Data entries
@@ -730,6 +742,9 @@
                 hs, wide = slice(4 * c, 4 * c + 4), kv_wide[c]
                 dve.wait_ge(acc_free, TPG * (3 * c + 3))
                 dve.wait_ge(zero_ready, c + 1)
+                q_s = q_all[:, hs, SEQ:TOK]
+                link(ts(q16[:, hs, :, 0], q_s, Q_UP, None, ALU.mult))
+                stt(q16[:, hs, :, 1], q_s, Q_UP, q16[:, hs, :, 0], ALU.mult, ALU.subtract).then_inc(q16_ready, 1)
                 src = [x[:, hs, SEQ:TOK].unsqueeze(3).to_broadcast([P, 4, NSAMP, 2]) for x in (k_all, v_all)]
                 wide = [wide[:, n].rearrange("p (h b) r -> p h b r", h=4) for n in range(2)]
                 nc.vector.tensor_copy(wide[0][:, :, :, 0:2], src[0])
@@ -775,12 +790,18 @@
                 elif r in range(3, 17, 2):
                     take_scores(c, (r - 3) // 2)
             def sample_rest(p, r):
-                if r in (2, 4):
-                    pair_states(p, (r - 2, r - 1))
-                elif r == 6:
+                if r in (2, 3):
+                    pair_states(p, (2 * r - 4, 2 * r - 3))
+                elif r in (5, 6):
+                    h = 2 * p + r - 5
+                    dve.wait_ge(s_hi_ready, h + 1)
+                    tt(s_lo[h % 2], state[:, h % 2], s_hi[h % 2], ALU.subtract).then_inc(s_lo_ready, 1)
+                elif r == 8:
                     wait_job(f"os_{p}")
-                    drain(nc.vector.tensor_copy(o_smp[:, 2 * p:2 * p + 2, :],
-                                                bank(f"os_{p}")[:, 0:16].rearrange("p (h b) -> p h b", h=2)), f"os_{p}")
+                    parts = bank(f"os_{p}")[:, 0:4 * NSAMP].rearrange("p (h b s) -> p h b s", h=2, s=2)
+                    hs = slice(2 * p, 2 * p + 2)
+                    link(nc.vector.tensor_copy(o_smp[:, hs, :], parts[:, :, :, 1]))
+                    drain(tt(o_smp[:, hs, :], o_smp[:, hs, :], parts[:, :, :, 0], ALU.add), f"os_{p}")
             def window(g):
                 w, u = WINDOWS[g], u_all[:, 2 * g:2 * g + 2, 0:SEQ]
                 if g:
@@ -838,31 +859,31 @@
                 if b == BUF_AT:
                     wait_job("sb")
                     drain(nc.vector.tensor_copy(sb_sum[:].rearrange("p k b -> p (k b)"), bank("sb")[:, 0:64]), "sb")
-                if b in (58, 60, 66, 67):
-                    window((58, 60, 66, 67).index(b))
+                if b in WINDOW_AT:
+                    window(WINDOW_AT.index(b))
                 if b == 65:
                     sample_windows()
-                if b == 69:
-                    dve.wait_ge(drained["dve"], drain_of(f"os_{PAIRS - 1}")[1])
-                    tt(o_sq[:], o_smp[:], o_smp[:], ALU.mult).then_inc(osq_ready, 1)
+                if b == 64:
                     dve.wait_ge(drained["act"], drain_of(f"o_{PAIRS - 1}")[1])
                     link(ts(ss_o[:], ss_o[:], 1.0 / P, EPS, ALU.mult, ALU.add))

Exercise goal: Once you find the line with "2], ALU.subtract).then_inc(s_lo_ready, 1)" in the entries above, output it and each line after it up to and including the line with "drain(nc.vector.tensor_copy(o_smp[:, 2 *", and nothing else.

Answer for this exercise:
+                    tt(s_lo[h % 2], state[:, h % 2], s_hi[h % 2], ALU.subtract).then_inc(s_lo_ready, 1)
+                elif r == 8:
                     wait_job(f"os_{p}")
-                    drain(nc.vector.tensor_copy(o_smp[:, 2 * p:2 * p + 2, :],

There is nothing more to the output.